** Opening RECORD EXCERPTS block **

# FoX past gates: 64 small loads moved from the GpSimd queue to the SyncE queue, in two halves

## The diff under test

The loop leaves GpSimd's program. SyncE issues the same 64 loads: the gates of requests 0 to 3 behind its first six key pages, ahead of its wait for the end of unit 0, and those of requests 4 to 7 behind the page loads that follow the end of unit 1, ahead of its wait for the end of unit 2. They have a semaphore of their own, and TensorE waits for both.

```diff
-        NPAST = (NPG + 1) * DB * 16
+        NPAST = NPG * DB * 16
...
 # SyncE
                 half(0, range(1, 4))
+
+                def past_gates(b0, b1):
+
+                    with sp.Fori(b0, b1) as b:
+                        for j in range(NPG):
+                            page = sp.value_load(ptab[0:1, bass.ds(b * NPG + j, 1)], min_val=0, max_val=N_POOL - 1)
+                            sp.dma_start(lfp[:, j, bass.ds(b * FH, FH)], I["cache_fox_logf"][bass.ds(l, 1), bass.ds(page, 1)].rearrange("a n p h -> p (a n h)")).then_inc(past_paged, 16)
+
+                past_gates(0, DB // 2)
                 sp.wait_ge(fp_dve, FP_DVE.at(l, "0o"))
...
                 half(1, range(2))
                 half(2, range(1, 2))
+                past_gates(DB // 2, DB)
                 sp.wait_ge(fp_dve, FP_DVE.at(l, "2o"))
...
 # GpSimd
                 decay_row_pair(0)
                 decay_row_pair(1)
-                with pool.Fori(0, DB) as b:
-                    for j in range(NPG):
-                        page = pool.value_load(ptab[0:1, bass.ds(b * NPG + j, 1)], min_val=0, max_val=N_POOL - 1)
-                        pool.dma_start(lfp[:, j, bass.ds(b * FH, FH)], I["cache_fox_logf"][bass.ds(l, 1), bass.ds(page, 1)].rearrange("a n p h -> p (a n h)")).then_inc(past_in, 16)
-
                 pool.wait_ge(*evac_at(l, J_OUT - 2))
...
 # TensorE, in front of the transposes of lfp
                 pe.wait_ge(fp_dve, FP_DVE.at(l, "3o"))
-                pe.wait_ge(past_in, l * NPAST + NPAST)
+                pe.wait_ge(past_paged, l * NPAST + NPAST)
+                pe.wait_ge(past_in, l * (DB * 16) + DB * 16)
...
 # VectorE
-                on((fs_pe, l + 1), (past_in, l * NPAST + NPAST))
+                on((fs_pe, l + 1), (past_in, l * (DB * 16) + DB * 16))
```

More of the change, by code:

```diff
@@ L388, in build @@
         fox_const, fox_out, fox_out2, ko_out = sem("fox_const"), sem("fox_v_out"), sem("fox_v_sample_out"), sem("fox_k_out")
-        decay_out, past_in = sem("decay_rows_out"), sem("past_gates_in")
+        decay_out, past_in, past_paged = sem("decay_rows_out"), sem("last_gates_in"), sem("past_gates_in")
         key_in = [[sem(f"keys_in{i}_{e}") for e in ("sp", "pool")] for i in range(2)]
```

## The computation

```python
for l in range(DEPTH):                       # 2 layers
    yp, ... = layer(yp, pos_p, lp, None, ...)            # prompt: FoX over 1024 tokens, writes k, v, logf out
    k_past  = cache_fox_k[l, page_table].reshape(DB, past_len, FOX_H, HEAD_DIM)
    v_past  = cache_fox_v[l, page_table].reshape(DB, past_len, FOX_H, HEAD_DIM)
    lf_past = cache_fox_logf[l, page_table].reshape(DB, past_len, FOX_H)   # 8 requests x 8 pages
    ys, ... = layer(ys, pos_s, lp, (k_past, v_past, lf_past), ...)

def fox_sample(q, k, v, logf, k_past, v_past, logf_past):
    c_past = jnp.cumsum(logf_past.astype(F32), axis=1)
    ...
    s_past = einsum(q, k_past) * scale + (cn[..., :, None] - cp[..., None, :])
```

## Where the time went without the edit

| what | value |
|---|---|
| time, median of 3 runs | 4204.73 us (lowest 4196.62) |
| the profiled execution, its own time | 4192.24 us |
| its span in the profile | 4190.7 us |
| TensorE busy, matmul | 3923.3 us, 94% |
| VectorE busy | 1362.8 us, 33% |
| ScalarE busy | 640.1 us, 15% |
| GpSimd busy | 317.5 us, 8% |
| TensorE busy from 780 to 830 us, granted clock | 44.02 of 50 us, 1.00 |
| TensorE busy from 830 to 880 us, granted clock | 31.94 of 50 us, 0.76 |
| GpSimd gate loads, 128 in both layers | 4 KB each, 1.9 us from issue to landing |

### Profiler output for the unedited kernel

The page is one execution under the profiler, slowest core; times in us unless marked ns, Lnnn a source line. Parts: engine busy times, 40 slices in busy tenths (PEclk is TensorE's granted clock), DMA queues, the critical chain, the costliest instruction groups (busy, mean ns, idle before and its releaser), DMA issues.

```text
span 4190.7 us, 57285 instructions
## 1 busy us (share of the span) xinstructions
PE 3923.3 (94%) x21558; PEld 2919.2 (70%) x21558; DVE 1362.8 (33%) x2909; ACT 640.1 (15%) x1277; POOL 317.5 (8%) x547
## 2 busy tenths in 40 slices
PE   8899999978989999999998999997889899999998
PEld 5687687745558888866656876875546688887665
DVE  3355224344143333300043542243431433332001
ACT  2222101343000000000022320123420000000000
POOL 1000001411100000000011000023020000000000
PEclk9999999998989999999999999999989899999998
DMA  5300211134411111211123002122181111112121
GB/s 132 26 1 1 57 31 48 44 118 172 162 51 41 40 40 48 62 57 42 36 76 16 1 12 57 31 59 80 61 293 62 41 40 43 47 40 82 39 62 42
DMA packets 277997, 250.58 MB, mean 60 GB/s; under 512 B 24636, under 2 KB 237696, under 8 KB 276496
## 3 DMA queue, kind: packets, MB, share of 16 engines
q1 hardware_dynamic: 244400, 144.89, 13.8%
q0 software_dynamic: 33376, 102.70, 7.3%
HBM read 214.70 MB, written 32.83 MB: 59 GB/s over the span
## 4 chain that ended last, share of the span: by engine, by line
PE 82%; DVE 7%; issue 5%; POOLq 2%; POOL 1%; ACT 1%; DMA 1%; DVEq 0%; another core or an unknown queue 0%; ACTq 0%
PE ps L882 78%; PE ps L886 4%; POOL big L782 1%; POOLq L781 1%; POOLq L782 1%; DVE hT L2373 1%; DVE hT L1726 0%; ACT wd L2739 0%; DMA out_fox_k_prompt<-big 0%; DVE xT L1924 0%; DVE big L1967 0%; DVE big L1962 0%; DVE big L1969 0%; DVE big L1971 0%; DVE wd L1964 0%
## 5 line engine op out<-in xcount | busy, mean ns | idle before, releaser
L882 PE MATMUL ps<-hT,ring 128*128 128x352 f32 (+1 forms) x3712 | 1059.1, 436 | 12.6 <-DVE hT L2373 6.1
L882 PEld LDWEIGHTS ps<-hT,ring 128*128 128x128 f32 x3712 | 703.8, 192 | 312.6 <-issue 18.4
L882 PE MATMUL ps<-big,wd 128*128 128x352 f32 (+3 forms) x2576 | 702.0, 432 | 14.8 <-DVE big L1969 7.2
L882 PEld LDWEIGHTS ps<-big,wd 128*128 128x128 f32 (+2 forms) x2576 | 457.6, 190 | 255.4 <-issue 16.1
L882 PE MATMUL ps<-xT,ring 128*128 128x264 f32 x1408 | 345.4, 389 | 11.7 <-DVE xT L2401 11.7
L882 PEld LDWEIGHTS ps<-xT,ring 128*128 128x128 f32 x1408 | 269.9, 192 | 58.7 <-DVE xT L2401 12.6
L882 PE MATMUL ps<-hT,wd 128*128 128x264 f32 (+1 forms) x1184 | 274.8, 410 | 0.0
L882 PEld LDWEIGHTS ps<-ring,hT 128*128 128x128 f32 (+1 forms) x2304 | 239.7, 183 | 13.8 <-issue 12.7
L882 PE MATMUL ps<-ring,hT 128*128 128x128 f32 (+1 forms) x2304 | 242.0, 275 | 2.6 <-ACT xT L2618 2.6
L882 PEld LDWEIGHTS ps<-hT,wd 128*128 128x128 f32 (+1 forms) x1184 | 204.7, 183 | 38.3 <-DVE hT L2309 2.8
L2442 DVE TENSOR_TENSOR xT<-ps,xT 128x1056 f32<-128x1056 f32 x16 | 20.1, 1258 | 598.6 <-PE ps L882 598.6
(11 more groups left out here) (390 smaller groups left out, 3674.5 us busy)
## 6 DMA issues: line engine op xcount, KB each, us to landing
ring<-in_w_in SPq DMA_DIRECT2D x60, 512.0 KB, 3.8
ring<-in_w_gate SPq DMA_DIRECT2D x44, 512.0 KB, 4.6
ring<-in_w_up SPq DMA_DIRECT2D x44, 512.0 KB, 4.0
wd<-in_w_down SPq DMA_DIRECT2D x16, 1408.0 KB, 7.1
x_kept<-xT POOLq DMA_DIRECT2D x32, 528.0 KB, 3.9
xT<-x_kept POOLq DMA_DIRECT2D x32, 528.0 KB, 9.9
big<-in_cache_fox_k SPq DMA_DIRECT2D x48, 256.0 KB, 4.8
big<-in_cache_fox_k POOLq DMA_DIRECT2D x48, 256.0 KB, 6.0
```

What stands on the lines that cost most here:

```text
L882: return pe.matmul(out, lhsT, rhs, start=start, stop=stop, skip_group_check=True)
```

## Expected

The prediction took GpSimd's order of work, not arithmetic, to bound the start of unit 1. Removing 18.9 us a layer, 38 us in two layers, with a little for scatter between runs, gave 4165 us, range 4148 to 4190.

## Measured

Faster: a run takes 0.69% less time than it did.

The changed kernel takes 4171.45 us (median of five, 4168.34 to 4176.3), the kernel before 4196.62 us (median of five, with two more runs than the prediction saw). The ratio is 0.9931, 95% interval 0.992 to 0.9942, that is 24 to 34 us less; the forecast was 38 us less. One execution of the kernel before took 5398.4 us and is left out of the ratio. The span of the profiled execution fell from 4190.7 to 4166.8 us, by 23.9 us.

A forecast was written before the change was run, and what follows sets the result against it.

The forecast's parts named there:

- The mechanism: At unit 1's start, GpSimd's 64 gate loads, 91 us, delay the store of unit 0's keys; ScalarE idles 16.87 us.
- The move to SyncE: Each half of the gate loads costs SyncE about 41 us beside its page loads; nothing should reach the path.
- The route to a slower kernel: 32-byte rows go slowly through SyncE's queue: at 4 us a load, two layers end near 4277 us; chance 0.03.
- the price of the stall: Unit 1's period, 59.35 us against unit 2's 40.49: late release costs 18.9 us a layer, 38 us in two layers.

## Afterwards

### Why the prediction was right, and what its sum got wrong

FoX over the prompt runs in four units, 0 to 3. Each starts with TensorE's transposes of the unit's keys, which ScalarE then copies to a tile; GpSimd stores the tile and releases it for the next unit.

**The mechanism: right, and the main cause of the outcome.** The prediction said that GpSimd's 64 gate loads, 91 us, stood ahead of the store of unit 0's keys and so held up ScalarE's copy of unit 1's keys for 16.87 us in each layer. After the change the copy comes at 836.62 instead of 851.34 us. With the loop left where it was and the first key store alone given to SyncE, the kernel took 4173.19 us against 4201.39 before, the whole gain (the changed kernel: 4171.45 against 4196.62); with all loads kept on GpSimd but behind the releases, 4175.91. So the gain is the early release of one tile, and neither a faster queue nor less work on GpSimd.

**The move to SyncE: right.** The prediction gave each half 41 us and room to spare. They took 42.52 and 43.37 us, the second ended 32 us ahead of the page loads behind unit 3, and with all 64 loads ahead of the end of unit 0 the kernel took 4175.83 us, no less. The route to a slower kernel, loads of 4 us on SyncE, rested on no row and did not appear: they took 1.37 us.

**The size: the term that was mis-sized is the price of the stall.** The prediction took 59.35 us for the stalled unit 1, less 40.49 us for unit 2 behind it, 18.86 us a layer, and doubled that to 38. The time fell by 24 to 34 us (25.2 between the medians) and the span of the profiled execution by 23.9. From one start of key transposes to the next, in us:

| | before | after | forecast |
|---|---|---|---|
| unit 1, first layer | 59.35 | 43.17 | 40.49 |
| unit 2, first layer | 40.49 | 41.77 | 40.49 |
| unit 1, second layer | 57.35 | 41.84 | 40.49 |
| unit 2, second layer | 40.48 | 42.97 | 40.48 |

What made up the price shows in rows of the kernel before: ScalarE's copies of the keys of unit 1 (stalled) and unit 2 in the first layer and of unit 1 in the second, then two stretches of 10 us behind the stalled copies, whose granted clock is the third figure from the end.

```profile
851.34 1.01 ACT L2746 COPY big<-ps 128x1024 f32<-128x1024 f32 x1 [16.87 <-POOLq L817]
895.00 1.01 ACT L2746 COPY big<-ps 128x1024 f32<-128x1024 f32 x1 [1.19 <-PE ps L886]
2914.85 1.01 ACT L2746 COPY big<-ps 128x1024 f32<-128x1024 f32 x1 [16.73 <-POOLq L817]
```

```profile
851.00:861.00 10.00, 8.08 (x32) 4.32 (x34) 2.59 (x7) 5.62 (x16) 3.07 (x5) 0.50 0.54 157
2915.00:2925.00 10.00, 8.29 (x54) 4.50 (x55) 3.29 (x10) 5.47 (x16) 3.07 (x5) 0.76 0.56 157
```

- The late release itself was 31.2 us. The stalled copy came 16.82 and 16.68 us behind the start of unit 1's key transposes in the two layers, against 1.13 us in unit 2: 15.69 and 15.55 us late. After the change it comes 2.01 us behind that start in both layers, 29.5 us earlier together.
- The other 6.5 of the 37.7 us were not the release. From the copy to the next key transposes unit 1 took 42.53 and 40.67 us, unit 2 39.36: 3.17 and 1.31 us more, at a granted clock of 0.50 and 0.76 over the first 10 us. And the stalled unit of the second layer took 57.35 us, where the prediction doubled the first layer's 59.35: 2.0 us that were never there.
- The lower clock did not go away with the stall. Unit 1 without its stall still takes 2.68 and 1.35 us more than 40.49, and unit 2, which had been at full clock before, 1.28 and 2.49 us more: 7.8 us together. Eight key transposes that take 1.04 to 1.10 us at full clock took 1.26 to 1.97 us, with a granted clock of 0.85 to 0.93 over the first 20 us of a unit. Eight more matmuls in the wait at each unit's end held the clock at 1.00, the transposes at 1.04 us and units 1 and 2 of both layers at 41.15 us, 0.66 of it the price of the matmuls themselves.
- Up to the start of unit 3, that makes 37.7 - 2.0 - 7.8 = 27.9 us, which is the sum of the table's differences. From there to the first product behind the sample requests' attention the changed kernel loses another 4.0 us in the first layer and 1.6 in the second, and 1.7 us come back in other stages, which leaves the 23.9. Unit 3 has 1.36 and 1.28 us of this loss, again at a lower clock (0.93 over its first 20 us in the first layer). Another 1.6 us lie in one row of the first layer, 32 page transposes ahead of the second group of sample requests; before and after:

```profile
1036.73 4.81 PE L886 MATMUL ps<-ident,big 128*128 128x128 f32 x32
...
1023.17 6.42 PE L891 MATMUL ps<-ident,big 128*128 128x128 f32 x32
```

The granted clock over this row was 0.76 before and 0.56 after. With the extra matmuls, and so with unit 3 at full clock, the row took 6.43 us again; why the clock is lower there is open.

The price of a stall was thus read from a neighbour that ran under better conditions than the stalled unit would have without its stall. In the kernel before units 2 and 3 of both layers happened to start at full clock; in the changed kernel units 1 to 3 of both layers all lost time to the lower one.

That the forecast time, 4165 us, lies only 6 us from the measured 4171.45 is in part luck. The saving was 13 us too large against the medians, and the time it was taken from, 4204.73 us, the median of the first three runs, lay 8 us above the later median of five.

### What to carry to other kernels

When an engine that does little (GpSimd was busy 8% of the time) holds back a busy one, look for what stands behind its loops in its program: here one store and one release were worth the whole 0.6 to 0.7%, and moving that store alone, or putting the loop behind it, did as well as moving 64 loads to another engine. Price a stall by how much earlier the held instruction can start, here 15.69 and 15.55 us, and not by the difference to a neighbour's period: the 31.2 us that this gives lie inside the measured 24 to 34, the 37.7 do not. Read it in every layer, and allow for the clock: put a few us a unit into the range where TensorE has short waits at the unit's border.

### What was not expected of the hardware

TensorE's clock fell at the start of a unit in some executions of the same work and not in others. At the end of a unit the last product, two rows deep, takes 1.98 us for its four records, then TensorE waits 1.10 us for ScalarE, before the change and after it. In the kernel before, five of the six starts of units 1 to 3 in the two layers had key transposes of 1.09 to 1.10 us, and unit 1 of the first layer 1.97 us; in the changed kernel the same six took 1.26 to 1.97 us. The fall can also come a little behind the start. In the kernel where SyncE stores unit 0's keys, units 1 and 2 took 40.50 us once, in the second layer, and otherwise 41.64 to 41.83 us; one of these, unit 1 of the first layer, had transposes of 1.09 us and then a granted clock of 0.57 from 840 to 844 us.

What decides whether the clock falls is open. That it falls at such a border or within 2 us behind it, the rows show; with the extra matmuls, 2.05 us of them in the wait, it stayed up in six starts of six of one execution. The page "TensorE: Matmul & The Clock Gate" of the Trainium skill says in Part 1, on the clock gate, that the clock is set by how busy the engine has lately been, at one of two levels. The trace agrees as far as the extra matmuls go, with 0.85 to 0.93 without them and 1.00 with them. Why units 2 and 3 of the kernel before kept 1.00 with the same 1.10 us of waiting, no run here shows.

** Closing RECORD EXCERPTS block **

### [THE TASK]
Go through the entries and report every line with the string "issues".

### [OUTPUT FOR THIS TASK]
The loop leaves GpSimd's program. SyncE issues the same 64 loads: the gates of requests 0 to 3 behind its first six key pages, ahead of its wait for the end of unit 0, and those of requests 4 to 7 behind the page loads that follow the end of unit 1, ahead of its wait for the end of unit 2. They have a semaphore of their own, and TensorE waits for both.
The page is one execution under the profiler, slowest core; times in us unless marked ns, Lnnn a source line. Parts: engine busy times, 40 slices in busy tenths (PEclk is TensorE's granted clock), DMA queues, the critical chain, the costliest instruction groups (busy, mean ns, idle before and its releaser), DMA issues.
## 6 DMA issues: line engine op xcount, KB each, us to landing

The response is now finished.